TASK DIRECTIONS - In the entries below, find the line with "7. Early splits" and the line with "8. SP early"; give again those lines and every line between them, exactly.

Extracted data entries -

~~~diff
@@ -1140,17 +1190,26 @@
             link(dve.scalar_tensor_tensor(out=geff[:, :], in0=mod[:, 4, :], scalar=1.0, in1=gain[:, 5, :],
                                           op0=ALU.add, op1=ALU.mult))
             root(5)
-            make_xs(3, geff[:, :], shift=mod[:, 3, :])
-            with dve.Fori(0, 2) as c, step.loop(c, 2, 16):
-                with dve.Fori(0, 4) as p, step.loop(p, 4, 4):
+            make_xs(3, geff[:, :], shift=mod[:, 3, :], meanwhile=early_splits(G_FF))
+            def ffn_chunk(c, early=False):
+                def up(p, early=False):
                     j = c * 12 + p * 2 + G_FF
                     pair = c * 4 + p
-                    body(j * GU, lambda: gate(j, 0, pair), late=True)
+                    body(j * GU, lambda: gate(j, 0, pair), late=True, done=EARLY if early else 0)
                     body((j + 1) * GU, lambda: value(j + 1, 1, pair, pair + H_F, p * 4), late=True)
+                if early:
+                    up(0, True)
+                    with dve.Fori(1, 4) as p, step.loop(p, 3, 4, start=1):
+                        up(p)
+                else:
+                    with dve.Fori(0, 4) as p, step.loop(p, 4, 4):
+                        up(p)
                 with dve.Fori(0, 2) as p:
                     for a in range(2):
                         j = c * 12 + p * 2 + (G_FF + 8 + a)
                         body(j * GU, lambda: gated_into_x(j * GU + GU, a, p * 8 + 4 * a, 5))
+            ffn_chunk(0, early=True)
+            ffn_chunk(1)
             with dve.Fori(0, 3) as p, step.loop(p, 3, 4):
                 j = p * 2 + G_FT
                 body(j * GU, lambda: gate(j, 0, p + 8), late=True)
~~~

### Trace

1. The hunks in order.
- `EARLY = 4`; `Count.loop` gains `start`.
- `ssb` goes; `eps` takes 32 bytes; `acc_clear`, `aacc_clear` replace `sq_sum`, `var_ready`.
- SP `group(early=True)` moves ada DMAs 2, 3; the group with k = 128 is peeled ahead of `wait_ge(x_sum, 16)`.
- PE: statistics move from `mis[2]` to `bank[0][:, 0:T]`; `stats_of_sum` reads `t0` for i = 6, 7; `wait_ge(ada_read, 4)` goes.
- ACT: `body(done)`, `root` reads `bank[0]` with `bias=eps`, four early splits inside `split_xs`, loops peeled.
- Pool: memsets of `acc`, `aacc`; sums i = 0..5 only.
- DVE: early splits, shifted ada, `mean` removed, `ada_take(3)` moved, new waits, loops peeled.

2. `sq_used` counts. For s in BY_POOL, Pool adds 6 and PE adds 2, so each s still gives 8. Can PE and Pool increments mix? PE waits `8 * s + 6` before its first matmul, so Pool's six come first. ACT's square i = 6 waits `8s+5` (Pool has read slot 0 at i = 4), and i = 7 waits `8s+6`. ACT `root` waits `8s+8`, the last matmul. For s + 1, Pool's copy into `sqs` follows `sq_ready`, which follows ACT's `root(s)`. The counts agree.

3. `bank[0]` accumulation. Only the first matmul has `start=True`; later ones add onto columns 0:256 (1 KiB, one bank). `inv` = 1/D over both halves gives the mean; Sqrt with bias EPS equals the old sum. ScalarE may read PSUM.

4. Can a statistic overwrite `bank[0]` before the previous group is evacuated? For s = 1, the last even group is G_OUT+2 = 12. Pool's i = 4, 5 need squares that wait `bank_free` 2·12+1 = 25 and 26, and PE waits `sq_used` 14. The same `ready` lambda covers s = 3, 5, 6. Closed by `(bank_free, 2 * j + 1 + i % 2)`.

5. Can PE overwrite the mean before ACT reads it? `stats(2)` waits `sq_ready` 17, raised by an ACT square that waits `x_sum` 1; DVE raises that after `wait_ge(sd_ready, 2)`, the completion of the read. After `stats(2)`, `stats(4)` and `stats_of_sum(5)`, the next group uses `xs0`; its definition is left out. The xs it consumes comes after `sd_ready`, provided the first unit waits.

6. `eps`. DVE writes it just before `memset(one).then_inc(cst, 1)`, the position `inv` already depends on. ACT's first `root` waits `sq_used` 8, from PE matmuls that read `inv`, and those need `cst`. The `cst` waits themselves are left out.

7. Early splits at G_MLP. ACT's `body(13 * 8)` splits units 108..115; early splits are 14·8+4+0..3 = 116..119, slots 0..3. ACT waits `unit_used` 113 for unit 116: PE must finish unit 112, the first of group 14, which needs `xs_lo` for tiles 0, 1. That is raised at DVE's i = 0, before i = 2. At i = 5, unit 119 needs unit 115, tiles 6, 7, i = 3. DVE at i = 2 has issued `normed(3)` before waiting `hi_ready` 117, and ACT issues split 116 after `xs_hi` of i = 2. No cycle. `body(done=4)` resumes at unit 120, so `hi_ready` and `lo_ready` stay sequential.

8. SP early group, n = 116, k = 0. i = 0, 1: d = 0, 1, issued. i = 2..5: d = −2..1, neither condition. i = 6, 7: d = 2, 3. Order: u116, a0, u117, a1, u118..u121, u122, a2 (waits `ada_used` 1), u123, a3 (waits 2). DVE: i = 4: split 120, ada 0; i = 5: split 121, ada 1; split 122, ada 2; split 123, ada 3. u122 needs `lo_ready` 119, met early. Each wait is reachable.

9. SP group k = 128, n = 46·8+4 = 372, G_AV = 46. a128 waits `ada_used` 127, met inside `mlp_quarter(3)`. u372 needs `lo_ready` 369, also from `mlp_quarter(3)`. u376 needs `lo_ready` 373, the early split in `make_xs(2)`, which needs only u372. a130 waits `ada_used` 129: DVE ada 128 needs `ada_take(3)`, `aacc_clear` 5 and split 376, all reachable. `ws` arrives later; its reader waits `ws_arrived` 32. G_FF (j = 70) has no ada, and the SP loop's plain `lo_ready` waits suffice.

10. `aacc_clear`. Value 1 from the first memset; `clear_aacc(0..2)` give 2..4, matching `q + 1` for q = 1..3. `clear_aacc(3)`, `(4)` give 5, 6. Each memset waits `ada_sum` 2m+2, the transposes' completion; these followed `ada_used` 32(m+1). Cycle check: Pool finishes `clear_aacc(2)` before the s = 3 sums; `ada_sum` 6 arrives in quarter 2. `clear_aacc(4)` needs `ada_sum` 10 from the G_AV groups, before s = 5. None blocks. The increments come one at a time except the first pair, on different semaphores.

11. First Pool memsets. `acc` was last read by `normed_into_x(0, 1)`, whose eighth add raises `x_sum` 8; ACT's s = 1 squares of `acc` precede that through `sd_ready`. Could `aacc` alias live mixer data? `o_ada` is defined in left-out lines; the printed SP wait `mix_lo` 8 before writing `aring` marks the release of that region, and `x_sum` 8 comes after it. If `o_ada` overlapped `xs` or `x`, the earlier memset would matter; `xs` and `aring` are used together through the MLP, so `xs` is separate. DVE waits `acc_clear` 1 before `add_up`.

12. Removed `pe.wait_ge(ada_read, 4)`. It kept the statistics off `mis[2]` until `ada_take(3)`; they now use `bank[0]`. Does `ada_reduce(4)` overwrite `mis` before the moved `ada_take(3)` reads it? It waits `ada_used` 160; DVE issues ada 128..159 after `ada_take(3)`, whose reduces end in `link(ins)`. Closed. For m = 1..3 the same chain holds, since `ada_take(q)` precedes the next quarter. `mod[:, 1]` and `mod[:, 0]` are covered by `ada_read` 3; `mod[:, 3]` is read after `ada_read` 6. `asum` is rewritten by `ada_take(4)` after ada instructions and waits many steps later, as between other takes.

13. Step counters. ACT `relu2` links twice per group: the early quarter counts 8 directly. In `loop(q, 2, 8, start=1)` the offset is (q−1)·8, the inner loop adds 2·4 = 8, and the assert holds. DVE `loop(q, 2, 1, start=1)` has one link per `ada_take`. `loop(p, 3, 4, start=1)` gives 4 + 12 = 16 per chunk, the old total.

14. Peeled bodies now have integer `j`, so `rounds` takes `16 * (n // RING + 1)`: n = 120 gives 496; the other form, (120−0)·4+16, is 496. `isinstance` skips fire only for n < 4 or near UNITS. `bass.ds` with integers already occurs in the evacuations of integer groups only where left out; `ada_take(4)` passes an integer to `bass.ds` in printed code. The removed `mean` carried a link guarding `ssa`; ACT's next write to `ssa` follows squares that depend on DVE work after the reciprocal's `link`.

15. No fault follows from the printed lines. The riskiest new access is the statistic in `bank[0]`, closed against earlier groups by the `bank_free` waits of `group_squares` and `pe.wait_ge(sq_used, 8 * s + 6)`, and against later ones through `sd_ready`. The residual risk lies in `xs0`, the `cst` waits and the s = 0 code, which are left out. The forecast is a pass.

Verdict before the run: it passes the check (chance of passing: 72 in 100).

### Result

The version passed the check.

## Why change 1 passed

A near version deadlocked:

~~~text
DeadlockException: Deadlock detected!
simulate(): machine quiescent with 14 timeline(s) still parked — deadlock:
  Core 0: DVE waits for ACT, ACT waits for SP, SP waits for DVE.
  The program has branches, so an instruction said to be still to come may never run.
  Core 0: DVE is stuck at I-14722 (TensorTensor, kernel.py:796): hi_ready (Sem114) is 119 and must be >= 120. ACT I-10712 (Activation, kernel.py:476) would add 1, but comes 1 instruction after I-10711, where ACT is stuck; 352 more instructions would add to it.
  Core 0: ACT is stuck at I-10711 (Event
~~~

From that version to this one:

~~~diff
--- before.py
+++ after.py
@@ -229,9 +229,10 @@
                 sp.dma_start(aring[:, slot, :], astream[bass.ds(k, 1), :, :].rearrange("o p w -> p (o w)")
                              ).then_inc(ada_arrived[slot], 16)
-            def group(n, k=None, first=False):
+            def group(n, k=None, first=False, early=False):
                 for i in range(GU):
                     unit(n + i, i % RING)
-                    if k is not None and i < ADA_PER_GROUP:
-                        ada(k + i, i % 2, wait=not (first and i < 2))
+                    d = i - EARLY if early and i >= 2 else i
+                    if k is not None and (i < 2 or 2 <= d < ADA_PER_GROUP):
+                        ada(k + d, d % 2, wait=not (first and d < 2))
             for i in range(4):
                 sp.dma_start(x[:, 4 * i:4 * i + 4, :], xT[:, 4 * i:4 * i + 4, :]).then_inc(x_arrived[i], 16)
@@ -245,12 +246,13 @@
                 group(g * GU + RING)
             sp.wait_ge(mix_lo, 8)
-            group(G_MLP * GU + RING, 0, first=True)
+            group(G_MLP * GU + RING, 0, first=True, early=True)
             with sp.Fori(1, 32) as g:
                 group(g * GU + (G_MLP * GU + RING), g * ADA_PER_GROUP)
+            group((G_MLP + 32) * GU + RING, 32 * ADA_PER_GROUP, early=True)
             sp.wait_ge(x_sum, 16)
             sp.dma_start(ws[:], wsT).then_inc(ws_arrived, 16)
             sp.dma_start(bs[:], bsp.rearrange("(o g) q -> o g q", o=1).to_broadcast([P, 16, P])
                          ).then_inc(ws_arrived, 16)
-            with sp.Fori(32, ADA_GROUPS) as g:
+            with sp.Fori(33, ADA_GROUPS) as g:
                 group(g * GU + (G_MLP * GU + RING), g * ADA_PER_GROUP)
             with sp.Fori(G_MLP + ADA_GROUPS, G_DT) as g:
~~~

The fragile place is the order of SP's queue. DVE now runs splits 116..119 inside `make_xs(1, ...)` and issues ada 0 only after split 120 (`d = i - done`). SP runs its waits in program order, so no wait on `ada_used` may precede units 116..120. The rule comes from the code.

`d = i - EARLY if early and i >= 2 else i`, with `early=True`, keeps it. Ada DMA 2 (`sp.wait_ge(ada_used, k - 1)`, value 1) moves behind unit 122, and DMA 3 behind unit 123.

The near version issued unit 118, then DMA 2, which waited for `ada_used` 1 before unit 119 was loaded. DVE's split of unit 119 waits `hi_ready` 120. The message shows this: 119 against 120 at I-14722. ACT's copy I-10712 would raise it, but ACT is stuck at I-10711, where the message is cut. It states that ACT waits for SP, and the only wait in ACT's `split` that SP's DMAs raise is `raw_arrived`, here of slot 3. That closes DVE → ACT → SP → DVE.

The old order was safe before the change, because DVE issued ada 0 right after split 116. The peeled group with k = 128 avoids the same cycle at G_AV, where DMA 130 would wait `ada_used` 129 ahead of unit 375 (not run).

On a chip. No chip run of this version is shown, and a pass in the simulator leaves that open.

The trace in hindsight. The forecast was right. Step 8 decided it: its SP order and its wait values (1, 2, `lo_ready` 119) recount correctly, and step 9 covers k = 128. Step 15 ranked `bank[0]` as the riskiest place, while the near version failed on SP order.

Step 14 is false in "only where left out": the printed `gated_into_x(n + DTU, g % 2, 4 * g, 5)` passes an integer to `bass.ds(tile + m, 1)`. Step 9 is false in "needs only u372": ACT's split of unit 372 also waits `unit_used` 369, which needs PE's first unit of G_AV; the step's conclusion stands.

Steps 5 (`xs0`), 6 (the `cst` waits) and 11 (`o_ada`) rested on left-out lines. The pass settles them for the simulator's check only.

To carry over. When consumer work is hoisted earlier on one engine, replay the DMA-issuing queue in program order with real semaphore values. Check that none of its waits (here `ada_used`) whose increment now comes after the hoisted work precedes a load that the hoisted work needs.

RESULT OF THIS TASK -
7. Early splits at G_MLP. ACT's `body(13 * 8)` splits units 108..115; early splits are 14·8+4+0..3 = 116..119, slots 0..3. ACT waits `unit_used` 113 for unit 116: PE must finish unit 112, the first of group 14, which needs `xs_lo` for tiles 0, 1. That is raised at DVE's i = 0, before i = 2. At i = 5, unit 119 needs unit 115, tiles 6, 7, i = 3. DVE at i = 2 has issued `normed(3)` before waiting `hi_ready` 117, and ACT issues split 116 after `xs_hi` of i = 2. No cycle. `body(done=4)` resumes at unit 120, so `hi_ready` and `lo_ready` stay sequential.

8. SP early group, n = 116, k = 0. i = 0, 1: d = 0, 1, issued. i = 2..5: d = −2..1, neither condition. i = 6, 7: d = 2, 3. Order: u116, a0, u117, a1, u118..u121, u122, a2 (waits `ada_used` 1), u123, a3 (waits 2). DVE: i = 4: split 120, ada 0; i = 5: split 121, ada 1; split 122, ada 2; split 123, ada 3. u122 needs `lo_ready` 119, met early. Each wait is reachable.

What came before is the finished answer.